Problem description
Answer with a number only, giving how many lines in the data below include "True".

Material for this task

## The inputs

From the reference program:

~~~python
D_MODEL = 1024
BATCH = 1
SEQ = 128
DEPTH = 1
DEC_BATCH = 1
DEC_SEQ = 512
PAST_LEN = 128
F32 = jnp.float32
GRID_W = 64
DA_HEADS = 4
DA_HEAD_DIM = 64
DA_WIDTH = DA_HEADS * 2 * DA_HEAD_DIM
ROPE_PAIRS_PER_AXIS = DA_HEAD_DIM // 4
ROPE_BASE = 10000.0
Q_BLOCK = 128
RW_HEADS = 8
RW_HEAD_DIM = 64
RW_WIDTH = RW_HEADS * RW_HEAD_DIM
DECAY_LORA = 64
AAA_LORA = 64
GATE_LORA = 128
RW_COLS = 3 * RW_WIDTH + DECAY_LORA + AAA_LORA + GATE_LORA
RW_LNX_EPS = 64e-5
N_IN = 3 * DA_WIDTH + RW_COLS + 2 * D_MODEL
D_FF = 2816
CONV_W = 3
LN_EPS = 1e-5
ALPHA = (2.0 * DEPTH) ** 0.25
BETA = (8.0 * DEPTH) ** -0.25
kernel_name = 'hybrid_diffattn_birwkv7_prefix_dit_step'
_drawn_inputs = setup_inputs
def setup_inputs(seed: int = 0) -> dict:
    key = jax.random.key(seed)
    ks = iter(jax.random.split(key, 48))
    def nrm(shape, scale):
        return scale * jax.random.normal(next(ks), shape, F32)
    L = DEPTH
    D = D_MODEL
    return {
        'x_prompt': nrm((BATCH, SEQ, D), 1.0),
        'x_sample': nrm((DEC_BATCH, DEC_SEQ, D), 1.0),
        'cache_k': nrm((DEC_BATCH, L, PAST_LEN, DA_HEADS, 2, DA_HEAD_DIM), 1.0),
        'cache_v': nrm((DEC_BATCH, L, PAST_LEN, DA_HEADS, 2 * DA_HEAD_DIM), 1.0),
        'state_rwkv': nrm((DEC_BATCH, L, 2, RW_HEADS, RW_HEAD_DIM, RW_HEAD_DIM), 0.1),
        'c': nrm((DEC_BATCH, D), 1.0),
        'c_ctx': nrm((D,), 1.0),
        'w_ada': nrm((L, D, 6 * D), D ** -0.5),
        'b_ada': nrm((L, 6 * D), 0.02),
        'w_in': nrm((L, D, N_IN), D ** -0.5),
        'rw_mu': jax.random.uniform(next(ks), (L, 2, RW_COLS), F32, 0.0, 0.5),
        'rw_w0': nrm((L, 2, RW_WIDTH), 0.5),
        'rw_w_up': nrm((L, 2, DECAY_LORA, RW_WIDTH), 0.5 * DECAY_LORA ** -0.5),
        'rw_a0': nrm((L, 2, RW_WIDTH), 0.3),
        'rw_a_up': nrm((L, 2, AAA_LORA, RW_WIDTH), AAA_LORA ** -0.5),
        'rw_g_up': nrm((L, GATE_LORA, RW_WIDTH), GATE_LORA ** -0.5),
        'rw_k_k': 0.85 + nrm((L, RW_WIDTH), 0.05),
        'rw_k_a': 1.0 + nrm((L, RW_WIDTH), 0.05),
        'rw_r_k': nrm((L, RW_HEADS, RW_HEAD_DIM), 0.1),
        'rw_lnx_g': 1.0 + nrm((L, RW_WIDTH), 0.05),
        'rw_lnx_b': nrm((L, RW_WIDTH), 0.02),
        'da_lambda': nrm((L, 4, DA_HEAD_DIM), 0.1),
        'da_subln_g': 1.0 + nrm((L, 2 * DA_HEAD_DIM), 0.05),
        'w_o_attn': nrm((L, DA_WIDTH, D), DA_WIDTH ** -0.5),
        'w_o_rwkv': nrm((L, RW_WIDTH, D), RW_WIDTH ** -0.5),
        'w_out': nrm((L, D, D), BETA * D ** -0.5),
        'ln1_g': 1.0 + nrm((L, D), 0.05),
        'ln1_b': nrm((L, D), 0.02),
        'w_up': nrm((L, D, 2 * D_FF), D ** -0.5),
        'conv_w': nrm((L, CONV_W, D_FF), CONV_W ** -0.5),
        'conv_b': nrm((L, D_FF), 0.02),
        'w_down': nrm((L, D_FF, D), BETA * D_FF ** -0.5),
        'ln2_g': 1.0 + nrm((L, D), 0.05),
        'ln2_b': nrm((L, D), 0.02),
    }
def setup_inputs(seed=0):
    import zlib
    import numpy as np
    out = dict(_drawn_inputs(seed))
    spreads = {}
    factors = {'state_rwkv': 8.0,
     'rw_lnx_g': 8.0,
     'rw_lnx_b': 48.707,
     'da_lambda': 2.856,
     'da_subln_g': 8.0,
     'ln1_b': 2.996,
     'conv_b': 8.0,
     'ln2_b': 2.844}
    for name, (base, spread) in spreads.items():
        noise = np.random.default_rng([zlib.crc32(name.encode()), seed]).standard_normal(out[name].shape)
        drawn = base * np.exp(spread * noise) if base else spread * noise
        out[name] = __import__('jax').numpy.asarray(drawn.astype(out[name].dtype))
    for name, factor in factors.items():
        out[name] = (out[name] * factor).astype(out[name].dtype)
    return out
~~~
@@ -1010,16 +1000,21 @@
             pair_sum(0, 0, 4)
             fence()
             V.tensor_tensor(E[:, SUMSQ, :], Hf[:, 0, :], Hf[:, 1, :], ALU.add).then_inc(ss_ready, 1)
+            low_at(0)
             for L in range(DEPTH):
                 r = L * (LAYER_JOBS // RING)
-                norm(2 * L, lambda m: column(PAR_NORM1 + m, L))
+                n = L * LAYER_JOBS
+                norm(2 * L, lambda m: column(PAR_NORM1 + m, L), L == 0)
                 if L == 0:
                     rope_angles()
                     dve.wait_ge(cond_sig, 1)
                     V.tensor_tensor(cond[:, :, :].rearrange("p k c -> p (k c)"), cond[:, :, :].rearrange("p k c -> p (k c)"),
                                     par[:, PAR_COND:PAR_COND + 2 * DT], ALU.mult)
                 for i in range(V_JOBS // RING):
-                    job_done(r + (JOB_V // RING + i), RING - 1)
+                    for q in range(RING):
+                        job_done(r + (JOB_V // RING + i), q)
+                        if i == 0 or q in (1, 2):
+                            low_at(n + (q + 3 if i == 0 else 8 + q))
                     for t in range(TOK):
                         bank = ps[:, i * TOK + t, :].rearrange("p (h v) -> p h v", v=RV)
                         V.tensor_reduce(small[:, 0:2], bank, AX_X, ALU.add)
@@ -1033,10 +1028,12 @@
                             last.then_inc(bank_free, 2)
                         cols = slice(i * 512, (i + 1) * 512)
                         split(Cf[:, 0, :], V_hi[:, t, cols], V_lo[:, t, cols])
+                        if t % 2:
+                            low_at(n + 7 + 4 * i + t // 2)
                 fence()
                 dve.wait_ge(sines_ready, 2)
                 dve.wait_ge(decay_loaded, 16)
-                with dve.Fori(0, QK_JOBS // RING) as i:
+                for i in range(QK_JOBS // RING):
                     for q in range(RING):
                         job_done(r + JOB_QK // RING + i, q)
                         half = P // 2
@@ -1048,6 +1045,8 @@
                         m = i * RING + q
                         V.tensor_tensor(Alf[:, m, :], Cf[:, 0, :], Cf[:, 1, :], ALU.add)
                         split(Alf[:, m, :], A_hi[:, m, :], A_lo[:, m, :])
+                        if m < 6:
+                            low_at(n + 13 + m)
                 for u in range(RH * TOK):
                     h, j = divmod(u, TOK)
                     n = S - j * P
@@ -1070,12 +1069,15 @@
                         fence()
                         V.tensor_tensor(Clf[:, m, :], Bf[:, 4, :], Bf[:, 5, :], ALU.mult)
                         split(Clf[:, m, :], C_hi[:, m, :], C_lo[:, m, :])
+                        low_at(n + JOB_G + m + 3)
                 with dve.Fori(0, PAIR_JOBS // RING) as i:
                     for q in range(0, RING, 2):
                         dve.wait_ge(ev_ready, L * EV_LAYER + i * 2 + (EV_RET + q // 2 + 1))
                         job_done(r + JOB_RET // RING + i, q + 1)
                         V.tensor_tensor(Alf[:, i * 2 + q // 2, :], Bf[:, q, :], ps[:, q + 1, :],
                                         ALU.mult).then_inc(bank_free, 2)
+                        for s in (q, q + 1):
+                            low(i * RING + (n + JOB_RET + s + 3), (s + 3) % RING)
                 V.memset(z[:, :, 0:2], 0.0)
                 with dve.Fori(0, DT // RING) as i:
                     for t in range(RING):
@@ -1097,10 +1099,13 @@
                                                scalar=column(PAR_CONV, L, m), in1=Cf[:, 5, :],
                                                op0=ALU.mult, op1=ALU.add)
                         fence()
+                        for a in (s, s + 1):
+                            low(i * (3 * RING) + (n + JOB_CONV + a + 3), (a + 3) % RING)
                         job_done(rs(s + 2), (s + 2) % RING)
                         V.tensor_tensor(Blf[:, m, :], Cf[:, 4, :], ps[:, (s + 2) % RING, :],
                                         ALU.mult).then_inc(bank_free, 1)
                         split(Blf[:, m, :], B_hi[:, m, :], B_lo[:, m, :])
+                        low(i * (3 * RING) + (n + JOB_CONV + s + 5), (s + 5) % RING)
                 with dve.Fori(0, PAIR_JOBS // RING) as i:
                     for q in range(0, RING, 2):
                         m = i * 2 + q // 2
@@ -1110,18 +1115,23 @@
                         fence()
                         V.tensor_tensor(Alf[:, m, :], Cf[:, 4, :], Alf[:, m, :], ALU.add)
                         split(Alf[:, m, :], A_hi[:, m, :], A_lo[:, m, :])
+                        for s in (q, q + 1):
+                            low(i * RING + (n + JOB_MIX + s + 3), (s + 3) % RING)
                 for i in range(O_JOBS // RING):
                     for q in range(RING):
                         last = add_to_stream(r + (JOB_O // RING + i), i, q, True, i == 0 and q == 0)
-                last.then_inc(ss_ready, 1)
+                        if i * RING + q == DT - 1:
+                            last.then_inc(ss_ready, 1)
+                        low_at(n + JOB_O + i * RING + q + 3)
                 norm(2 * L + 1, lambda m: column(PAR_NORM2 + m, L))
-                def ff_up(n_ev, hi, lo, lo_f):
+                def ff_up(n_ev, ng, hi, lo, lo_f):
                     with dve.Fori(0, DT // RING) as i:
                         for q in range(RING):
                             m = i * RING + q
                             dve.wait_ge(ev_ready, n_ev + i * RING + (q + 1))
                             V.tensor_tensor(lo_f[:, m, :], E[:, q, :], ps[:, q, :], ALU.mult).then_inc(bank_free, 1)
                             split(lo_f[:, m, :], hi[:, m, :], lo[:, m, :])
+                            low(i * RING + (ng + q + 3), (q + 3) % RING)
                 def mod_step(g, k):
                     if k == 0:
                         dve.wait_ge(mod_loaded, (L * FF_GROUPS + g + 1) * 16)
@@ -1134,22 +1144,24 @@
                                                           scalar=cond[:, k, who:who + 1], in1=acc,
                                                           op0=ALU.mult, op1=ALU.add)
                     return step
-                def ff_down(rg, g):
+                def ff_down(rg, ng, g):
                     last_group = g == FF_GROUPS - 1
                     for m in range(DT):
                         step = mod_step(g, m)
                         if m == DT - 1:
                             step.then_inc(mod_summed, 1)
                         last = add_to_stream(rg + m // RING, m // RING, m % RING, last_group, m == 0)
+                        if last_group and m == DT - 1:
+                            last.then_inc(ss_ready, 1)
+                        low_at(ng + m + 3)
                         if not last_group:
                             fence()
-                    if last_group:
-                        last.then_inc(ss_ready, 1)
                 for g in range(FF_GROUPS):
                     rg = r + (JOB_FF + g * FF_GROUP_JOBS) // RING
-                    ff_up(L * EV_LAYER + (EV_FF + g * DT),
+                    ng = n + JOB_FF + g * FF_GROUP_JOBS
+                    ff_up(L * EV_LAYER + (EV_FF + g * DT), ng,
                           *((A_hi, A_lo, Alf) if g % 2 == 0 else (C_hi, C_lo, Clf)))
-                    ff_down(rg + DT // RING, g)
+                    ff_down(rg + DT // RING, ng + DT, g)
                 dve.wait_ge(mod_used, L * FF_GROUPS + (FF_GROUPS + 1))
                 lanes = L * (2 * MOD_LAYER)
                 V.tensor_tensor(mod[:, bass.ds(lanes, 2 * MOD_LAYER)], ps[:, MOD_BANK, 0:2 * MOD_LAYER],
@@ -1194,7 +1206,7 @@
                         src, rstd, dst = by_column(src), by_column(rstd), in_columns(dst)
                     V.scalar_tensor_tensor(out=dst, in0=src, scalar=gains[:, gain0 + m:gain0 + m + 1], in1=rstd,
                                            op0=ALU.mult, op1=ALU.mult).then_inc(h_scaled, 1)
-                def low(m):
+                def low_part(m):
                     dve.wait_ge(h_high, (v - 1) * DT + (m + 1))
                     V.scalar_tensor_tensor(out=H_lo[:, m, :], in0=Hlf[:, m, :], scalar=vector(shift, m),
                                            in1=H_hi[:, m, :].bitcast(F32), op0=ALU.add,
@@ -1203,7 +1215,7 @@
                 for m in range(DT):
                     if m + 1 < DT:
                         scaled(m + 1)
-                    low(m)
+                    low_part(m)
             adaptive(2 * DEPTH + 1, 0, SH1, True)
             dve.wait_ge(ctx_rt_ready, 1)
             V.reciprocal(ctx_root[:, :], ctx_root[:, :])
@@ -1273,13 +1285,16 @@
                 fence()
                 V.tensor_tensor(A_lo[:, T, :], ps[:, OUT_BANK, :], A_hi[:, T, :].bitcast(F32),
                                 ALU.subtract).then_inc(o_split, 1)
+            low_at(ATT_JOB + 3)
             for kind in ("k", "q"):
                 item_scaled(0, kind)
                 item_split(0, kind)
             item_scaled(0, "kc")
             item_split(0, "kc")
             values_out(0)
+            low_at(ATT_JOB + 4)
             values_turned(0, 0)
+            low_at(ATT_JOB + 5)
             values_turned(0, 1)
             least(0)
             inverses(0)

Your solution
2